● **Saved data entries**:
=== Section Start ===

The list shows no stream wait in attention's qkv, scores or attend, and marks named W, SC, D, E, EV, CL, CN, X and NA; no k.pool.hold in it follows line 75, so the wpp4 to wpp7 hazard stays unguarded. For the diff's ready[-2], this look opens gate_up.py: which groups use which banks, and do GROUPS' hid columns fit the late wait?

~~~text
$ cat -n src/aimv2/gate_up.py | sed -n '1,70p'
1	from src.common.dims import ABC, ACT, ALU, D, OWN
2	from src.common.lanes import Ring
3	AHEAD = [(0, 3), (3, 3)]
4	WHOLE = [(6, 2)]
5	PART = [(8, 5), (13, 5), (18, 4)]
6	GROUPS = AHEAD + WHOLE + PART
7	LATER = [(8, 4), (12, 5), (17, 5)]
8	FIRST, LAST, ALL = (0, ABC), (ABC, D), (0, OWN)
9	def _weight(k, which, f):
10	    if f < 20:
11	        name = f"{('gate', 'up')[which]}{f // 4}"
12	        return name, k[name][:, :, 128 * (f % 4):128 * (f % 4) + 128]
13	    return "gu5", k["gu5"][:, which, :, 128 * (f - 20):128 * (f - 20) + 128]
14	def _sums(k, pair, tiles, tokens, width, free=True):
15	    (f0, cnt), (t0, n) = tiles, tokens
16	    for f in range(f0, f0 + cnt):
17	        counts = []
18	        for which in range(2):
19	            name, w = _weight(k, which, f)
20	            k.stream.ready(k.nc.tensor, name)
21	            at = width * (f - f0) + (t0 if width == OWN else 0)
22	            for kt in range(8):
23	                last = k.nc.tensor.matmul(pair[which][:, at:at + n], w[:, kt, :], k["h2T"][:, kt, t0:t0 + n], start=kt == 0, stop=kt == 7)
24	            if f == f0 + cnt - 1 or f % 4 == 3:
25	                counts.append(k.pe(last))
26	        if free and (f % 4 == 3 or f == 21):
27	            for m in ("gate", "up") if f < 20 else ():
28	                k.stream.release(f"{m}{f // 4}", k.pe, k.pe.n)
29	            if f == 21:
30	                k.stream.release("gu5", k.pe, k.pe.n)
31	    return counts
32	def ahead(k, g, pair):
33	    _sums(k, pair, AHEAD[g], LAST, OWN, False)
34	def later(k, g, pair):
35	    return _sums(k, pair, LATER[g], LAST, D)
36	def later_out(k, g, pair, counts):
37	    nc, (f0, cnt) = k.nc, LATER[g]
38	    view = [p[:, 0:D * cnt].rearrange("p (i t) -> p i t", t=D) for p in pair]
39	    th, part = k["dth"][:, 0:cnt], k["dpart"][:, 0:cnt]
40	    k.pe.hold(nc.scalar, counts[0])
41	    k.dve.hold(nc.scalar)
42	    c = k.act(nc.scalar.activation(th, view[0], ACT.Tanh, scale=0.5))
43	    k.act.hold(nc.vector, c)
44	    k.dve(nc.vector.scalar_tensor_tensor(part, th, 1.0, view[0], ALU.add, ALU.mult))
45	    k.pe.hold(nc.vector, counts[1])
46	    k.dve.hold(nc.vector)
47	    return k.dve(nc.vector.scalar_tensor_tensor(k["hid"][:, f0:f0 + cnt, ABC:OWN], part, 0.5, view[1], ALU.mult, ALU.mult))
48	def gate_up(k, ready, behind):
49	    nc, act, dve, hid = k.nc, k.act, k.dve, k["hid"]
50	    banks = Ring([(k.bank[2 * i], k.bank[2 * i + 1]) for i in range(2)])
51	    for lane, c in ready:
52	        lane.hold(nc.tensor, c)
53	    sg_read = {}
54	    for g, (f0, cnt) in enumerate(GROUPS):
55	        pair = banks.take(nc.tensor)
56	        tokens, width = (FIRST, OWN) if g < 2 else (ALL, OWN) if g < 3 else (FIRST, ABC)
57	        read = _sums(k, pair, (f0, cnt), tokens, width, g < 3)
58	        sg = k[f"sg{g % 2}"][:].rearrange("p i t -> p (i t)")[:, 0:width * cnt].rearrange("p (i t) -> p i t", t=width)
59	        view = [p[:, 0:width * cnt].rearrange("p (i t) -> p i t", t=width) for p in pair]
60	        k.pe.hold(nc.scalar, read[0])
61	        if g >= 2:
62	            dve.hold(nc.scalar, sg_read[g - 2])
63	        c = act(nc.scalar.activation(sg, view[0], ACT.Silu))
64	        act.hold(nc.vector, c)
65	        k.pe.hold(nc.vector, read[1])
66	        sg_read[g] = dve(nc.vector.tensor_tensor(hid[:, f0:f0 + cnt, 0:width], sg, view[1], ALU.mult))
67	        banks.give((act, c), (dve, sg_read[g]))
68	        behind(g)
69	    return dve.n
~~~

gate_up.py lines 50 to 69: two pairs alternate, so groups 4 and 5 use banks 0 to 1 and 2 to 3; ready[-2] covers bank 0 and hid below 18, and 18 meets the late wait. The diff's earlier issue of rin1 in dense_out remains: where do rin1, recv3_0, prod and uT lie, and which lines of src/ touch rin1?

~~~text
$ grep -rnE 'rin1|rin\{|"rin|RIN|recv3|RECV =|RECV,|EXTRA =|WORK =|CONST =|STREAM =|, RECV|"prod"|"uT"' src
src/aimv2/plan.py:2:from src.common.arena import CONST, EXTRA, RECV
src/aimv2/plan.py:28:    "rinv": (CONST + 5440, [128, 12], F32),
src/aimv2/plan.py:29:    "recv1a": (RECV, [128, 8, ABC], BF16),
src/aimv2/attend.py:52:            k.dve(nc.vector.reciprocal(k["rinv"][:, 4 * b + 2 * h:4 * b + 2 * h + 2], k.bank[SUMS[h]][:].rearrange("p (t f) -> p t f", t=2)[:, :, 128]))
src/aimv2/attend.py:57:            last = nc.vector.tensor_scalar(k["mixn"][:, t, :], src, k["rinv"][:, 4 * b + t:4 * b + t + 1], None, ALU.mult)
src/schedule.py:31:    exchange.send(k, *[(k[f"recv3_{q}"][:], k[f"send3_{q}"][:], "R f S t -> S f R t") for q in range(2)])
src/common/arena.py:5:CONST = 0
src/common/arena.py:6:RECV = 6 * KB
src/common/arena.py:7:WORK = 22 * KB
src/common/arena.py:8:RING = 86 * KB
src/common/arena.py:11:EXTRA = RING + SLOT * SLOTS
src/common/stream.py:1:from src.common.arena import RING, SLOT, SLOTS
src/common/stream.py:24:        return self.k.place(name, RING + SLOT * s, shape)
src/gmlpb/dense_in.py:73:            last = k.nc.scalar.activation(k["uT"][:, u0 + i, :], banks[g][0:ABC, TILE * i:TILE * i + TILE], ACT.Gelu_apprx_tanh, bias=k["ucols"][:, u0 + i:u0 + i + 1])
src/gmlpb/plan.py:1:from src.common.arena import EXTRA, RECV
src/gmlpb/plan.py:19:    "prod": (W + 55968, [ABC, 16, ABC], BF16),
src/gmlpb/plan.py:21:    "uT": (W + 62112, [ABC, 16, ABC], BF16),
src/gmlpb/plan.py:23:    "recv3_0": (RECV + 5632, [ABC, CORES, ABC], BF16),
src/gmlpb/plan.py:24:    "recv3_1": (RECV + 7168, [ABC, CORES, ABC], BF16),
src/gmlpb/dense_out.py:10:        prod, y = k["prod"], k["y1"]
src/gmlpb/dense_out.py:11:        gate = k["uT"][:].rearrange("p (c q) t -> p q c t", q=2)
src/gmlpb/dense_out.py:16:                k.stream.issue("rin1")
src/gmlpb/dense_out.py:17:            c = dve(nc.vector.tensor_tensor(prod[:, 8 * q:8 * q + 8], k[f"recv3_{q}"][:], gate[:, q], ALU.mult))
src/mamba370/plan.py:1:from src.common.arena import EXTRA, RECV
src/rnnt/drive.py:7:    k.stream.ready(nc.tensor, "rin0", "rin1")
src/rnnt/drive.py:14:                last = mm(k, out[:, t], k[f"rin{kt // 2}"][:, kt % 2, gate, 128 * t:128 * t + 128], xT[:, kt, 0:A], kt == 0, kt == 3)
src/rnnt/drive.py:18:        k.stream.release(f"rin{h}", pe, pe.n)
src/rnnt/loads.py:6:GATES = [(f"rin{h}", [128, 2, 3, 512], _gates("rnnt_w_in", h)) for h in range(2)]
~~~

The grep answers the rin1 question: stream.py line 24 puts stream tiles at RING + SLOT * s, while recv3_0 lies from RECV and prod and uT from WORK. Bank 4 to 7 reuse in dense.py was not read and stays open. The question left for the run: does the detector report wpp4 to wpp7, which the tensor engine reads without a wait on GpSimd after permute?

=== Section End ===

● **Assignment**: Look through the records and give only the number of lines where the string "counts" appears.

● **Result of this exercise**: 6